Work instruction.
Please state how many lines in the records below contain the word "ready", giving only the number.
--- Records supplied Enclosed Below ---
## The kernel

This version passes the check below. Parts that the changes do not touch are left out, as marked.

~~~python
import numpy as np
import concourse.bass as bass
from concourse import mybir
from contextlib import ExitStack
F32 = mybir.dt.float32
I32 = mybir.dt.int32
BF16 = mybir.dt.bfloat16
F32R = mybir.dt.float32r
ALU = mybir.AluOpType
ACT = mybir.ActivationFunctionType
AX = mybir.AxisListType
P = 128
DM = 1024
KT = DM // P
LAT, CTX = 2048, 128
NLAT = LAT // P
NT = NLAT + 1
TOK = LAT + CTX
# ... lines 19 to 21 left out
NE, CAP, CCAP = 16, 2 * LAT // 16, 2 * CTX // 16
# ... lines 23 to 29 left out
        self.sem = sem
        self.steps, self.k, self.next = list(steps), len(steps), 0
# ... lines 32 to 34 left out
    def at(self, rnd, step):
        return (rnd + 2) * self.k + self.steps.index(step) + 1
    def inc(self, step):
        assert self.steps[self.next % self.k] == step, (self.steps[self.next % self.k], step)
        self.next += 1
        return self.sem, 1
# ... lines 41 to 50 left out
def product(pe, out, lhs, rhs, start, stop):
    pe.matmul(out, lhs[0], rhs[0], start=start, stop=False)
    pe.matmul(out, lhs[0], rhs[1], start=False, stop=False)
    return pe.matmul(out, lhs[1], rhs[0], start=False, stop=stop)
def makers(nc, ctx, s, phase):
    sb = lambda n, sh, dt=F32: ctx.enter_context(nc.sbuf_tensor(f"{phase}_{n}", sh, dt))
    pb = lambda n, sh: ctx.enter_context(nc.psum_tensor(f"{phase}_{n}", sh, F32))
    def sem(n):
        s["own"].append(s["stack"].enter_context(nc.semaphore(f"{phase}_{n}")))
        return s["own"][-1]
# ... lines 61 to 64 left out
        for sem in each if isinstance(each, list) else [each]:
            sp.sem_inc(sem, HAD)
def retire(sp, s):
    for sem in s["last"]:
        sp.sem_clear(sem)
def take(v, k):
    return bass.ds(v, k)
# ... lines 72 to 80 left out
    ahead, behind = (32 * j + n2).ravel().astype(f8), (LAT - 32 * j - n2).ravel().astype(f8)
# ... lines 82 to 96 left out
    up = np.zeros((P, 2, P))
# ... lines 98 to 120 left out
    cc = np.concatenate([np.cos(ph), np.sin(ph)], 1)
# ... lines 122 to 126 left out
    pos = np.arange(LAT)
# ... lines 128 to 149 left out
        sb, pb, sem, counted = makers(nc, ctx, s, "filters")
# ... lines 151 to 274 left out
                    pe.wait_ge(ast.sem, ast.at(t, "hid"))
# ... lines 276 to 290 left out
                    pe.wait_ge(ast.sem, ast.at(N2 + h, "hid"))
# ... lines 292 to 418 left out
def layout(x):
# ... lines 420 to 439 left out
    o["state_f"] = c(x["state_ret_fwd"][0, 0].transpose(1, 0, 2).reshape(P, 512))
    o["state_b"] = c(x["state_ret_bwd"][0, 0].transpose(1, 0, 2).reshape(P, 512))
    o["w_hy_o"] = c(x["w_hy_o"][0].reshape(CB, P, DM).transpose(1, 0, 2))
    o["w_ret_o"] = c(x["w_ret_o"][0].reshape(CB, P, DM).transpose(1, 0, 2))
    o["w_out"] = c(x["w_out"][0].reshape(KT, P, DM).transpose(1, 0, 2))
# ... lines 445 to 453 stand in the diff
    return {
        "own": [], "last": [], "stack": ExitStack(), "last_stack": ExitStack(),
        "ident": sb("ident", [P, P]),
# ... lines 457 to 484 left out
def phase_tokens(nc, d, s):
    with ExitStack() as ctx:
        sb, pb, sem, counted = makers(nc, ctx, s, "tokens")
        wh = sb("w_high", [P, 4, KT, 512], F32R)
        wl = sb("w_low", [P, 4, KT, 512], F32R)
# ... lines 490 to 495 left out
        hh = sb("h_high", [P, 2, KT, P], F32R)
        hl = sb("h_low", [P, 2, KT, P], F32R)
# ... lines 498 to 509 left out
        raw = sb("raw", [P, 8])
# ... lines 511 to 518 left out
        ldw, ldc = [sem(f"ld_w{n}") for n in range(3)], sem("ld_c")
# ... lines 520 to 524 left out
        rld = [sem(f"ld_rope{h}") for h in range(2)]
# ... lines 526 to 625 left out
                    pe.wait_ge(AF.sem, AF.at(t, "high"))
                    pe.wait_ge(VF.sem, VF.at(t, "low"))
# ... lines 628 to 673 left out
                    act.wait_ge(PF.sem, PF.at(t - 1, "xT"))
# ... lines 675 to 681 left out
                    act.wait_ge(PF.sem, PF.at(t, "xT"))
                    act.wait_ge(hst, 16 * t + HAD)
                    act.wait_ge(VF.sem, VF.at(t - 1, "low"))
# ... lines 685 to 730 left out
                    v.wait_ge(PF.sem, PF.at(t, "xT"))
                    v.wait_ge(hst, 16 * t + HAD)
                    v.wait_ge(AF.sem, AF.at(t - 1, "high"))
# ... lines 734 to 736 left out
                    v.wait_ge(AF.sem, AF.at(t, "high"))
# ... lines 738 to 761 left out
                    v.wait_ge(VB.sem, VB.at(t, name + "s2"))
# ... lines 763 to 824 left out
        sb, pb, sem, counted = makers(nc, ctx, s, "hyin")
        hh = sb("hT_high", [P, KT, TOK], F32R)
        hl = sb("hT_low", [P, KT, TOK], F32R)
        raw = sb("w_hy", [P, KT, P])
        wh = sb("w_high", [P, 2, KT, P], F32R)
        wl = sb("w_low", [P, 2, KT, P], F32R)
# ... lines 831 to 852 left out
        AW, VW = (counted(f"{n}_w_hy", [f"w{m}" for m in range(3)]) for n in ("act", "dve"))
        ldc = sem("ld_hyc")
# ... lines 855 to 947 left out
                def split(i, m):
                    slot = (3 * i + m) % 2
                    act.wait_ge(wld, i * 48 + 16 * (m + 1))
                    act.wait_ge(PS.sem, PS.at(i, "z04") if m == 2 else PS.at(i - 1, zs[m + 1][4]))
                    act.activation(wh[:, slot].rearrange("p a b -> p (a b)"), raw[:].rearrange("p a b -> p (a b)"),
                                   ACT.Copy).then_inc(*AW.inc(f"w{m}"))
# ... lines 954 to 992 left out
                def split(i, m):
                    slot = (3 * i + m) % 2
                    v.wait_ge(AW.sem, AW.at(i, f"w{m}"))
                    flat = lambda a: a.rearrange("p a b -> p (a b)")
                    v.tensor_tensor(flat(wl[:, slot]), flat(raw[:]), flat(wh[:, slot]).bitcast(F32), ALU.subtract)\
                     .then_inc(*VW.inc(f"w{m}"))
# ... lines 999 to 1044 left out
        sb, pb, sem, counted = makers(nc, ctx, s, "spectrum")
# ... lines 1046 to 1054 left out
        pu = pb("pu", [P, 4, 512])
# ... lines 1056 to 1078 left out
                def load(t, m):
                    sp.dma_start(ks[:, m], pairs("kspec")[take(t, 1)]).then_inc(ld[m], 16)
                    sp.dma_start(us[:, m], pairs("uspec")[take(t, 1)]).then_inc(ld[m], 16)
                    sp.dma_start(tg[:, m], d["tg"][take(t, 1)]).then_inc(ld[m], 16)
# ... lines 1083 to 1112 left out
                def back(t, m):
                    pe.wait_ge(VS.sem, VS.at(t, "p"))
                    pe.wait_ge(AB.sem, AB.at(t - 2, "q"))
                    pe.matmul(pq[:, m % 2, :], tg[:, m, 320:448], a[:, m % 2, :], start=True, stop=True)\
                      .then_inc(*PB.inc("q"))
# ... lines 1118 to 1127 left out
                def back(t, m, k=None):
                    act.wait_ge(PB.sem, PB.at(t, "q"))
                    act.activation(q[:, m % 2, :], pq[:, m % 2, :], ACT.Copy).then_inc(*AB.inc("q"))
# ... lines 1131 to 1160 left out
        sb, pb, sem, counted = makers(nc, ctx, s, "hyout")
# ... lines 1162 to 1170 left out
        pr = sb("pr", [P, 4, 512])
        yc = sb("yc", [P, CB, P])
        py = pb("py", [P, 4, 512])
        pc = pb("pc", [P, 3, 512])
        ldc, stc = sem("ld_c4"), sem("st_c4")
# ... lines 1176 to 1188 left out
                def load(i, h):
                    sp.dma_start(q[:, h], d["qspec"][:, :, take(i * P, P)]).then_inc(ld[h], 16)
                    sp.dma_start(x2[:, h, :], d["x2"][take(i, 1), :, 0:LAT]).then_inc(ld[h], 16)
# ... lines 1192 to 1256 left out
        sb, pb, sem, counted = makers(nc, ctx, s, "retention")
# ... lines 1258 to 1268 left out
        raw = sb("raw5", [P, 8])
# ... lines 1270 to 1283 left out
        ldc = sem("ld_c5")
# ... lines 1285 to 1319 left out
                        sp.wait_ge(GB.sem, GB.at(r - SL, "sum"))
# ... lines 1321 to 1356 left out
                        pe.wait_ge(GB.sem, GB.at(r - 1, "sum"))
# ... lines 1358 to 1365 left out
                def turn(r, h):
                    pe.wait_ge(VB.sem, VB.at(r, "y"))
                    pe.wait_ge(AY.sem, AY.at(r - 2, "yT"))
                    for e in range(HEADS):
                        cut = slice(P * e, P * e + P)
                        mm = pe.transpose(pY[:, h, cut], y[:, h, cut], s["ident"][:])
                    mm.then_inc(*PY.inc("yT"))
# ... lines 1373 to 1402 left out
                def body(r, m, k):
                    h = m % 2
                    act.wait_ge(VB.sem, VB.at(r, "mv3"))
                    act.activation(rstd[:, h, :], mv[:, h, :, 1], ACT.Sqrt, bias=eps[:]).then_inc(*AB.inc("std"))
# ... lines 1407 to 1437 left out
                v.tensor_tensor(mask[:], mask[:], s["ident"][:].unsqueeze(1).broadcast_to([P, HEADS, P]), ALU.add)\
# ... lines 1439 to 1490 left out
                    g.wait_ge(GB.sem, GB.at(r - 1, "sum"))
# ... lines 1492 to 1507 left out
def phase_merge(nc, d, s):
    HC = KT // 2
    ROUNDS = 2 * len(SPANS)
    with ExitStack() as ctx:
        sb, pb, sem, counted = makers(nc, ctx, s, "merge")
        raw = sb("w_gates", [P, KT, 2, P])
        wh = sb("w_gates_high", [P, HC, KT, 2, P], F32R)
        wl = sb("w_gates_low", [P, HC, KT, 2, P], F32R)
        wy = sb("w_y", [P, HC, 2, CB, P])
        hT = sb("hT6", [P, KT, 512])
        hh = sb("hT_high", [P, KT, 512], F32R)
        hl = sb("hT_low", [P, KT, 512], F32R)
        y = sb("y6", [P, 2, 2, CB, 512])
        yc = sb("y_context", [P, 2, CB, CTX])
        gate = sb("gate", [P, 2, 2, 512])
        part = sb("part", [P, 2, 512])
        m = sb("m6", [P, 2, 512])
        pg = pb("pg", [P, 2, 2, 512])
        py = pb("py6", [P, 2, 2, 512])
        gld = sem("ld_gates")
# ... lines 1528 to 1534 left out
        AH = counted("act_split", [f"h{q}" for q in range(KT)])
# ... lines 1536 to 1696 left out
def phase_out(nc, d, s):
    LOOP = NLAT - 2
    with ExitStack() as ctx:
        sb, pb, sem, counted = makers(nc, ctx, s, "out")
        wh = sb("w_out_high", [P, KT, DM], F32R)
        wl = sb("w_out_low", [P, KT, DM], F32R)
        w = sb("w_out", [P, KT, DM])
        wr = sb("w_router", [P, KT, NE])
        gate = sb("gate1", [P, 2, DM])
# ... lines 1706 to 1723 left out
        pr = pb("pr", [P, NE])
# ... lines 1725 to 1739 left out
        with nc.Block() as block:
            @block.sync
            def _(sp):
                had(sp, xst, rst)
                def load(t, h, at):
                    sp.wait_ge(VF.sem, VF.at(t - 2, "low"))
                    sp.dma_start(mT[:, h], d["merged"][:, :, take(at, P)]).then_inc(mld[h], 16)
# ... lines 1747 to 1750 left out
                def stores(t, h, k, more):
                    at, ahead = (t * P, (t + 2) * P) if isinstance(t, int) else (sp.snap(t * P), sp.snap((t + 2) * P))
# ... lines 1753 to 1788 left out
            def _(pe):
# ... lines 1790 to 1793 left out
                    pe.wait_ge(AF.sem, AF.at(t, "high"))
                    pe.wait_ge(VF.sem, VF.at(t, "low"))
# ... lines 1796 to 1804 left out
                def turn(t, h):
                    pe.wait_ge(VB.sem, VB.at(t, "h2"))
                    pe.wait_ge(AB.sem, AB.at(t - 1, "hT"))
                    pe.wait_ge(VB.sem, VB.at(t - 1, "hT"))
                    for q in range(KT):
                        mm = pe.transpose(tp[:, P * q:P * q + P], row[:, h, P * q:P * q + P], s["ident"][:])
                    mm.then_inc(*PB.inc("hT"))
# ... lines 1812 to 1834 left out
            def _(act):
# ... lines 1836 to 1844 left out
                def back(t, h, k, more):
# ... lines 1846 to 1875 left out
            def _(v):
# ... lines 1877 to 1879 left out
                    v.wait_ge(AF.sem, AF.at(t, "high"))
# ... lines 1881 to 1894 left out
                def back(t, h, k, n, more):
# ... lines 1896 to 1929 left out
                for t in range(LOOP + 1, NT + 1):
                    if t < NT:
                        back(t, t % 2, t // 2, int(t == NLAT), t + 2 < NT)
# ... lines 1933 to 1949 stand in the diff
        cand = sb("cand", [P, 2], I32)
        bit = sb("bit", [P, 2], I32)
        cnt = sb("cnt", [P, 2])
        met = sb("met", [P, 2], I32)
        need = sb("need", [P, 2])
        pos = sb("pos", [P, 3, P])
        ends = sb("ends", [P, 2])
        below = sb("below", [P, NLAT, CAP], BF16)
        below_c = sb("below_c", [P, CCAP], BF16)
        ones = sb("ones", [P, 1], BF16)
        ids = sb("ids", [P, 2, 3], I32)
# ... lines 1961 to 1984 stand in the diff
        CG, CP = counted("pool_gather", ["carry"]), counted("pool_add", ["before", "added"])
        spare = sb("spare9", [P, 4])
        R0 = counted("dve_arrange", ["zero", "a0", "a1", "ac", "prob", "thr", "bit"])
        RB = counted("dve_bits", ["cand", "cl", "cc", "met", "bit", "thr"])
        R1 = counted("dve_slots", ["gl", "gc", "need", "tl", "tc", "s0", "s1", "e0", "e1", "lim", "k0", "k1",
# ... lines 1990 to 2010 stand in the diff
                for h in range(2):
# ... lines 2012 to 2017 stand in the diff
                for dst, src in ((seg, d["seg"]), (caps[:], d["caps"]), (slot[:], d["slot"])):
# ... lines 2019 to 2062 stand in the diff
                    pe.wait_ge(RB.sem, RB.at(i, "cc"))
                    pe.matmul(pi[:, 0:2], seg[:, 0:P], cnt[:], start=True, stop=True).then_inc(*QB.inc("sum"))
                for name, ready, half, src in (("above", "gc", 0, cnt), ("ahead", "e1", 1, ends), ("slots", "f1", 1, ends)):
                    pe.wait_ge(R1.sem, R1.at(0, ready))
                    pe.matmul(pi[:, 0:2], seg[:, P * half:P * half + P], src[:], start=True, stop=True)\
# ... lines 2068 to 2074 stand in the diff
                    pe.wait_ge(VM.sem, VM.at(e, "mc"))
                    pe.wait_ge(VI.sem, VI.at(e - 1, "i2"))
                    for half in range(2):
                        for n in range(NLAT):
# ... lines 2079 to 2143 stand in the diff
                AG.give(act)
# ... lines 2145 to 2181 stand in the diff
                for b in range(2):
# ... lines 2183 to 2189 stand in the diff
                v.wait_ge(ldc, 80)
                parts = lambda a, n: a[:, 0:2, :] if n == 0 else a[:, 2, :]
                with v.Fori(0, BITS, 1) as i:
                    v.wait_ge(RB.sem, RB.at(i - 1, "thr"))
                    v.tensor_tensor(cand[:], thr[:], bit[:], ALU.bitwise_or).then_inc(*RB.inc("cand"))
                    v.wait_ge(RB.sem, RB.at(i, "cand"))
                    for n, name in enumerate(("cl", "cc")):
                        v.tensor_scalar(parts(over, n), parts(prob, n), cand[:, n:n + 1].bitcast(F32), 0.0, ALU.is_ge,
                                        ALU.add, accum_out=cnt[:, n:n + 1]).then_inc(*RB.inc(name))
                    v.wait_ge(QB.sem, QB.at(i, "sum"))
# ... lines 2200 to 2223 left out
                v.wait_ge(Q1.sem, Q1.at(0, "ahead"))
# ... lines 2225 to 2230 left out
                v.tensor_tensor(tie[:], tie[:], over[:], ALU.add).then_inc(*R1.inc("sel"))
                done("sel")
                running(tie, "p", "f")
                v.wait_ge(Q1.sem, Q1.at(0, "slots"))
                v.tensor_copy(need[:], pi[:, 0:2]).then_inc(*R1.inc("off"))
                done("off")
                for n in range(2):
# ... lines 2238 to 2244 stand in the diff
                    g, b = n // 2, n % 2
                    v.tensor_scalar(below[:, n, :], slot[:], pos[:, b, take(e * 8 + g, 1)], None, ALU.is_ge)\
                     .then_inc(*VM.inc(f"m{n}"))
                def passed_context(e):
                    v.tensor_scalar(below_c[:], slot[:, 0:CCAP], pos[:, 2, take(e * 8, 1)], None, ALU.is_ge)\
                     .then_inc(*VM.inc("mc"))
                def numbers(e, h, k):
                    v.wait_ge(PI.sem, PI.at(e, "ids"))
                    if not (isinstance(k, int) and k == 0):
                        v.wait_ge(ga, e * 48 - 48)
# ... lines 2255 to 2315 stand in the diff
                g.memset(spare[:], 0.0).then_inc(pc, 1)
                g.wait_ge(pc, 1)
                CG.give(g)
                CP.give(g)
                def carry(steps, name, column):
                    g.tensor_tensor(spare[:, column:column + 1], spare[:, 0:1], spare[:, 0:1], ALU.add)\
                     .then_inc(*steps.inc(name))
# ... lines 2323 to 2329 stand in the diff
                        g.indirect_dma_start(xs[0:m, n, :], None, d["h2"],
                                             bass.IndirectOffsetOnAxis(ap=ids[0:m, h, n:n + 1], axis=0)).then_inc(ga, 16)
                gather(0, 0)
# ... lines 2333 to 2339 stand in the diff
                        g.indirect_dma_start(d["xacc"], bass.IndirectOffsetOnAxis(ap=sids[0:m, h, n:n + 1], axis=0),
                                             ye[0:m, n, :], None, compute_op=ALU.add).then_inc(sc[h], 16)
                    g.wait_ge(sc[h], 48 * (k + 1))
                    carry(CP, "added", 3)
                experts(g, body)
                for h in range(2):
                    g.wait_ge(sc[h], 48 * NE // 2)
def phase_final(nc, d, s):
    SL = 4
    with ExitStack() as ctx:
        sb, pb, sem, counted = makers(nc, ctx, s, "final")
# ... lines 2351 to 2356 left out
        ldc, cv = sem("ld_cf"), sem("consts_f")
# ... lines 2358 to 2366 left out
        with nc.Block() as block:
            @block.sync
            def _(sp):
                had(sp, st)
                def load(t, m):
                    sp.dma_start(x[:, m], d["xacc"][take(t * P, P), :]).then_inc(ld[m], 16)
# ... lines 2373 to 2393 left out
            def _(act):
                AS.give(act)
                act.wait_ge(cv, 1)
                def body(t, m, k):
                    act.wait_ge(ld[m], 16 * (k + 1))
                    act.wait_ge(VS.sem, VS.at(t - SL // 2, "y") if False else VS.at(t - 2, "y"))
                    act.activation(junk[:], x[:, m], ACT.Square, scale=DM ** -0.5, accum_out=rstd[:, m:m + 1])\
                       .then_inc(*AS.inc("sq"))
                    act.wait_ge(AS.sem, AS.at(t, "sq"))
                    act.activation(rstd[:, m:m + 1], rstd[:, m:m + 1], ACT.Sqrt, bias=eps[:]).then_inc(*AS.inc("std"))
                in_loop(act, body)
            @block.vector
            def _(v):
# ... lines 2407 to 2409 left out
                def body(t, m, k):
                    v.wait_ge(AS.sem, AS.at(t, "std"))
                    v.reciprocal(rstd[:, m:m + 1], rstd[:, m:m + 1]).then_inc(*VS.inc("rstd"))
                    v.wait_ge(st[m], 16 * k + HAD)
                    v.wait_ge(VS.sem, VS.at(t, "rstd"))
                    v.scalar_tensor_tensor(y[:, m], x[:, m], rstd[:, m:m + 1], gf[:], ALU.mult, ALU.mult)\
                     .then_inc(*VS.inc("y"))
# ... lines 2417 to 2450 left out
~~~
--- End of Enclosed Records supplied ---
Output for this task.
2